Where "what" appears in a line of the entries below, that line should be copied.
Segment Open
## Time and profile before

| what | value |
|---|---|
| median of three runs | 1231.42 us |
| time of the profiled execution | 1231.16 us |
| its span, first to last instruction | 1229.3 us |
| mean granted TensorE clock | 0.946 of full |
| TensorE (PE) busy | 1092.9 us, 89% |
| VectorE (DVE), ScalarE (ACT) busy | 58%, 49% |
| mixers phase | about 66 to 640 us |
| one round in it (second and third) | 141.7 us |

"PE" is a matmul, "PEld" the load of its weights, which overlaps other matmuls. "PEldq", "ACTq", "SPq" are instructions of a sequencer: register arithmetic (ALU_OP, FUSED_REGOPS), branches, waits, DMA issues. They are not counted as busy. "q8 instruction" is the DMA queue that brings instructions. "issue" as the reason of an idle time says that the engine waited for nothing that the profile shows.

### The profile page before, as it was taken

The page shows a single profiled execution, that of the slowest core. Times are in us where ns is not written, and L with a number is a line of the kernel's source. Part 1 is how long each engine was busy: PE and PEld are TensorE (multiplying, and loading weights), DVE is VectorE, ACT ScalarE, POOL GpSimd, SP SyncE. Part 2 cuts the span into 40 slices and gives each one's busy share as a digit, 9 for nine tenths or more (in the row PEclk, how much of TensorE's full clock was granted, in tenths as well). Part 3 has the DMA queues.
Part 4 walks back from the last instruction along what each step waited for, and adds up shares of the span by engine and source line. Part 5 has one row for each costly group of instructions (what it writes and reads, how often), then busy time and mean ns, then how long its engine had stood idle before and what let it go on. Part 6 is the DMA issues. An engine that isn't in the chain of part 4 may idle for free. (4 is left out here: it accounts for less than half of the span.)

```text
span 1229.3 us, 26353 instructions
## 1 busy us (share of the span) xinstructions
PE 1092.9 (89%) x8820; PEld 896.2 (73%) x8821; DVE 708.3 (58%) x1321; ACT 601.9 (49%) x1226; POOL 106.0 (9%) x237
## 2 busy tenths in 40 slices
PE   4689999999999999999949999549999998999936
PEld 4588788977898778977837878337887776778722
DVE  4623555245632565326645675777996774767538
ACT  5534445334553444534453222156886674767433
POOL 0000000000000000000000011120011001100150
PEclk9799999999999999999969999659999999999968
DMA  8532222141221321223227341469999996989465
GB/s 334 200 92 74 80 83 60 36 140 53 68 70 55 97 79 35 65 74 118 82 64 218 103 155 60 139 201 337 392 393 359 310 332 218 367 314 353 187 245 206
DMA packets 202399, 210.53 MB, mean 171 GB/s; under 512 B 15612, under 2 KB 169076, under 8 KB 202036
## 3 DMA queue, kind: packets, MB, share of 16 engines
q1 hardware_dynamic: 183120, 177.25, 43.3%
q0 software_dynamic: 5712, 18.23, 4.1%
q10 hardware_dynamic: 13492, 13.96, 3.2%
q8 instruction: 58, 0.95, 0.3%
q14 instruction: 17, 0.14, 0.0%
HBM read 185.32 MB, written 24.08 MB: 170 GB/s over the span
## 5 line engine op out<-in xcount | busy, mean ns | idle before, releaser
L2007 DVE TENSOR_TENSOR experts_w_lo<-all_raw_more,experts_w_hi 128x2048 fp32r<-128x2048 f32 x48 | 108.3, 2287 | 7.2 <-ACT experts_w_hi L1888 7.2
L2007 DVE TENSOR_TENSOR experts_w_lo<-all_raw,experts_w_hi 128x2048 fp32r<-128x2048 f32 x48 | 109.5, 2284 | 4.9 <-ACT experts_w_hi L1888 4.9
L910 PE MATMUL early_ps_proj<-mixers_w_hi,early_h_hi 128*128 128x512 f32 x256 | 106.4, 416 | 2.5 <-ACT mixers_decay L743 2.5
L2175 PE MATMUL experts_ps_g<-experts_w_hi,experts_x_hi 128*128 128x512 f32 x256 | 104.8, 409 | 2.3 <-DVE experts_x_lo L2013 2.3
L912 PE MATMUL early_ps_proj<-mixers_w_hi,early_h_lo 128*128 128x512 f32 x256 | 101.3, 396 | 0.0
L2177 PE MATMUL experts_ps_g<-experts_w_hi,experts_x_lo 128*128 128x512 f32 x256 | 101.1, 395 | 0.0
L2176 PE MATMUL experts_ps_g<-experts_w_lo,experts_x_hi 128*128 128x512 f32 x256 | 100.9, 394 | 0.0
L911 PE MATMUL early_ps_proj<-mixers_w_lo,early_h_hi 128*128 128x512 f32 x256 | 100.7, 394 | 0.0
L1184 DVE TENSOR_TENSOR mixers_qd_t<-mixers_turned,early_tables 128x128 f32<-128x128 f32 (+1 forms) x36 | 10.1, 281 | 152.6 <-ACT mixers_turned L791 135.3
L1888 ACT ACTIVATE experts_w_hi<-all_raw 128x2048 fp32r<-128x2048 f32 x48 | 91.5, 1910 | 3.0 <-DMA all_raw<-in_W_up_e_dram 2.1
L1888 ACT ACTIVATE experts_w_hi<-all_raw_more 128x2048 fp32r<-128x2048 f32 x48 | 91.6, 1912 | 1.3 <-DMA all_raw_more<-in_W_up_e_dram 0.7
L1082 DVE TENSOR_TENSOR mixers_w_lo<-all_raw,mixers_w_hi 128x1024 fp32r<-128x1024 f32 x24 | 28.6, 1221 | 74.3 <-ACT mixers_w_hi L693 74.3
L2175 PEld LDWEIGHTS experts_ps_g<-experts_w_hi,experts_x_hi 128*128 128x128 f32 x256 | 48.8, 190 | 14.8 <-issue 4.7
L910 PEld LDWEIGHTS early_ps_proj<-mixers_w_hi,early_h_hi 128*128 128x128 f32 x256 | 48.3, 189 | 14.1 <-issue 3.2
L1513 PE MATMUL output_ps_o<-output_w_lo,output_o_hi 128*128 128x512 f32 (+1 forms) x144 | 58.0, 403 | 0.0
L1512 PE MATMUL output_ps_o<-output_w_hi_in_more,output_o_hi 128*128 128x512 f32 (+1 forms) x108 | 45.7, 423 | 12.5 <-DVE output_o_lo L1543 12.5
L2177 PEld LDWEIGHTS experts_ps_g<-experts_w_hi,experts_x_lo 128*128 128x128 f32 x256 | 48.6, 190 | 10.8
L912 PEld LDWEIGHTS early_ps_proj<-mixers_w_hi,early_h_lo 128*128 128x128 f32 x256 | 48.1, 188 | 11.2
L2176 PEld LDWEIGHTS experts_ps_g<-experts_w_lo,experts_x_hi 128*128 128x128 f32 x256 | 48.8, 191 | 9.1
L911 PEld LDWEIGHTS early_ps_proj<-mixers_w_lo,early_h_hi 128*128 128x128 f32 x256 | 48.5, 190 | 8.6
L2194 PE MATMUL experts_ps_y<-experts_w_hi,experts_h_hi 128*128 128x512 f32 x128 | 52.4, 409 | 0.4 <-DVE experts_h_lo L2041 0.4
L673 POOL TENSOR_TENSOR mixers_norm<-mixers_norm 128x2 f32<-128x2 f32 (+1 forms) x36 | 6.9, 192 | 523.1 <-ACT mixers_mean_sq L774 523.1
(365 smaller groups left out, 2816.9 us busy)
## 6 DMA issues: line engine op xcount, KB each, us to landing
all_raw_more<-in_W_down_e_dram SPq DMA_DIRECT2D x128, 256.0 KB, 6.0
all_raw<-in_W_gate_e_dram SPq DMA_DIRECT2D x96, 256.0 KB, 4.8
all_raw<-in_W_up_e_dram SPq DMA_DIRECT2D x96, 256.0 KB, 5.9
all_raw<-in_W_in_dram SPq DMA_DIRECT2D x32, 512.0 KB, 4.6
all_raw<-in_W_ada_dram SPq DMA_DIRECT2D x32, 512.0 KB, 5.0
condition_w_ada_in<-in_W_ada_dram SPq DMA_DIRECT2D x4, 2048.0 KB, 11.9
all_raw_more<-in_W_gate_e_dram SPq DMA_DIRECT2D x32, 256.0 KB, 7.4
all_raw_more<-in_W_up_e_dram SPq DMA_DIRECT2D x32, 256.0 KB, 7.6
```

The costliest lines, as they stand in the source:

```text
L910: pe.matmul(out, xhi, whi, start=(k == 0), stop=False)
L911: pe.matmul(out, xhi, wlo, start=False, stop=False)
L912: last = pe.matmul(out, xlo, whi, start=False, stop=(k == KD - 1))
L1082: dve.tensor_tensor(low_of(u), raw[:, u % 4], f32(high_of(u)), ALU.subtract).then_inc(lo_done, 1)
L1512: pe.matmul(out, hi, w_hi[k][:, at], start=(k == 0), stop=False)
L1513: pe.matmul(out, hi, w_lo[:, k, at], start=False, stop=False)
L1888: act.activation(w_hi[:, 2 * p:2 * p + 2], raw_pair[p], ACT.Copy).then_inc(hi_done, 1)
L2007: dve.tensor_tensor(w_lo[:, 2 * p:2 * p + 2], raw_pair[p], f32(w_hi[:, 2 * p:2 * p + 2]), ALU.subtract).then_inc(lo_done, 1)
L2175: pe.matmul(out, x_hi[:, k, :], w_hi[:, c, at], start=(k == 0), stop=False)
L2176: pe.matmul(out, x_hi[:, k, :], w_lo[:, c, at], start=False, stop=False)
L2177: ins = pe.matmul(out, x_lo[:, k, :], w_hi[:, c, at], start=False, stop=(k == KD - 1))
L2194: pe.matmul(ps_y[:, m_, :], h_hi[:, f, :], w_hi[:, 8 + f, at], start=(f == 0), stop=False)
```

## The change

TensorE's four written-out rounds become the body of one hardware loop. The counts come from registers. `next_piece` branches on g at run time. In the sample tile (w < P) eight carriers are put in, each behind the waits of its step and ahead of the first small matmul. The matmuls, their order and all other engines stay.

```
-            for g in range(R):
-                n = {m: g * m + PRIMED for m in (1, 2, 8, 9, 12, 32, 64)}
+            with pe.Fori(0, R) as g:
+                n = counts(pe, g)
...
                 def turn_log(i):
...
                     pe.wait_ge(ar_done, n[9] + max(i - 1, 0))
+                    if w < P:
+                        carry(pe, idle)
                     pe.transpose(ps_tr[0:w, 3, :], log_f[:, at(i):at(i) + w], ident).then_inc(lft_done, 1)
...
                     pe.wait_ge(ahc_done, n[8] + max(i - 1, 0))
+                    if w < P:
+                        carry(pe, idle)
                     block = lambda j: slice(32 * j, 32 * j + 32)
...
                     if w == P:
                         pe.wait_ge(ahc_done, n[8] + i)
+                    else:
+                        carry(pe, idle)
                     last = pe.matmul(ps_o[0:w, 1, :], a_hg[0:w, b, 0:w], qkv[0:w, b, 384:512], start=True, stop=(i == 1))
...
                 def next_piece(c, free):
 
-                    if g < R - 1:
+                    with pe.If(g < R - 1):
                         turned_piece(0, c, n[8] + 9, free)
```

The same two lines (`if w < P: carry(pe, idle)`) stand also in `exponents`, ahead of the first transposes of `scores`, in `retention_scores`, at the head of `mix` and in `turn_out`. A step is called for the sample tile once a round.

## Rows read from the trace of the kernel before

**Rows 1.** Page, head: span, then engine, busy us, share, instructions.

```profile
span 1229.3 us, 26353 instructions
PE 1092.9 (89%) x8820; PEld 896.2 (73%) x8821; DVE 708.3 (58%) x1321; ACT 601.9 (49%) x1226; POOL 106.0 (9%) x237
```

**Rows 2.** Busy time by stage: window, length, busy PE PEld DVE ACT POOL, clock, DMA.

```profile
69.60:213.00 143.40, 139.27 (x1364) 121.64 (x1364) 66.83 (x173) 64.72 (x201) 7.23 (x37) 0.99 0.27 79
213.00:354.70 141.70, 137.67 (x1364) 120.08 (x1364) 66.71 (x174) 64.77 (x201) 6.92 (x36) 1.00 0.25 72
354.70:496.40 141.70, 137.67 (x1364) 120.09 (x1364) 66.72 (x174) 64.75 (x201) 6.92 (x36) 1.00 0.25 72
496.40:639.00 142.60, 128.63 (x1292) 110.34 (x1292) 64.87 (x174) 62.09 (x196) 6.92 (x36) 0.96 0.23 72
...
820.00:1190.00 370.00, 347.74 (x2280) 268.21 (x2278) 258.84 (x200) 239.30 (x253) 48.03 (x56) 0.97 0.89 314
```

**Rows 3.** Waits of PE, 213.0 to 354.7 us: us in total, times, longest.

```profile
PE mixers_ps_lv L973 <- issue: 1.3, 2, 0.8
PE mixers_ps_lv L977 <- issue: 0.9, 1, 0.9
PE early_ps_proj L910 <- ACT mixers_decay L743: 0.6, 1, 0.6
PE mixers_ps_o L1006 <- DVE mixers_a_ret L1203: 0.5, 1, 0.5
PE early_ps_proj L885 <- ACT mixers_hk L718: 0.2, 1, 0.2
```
Segment Closed
Answer section
| what | value |
Part 4 walks back from the last instruction along what each step waited for, and adds up shares of the span by engine and source line. Part 5 has one row for each costly group of instructions (what it writes and reads, how often), then busy time and mean ns, then how long its engine had stood idle before and what let it go on. Part 6 is the DMA issues. An engine that isn't in the chain of part 4 may idle for free. (4 is left out here: it accounts for less than half of the span.)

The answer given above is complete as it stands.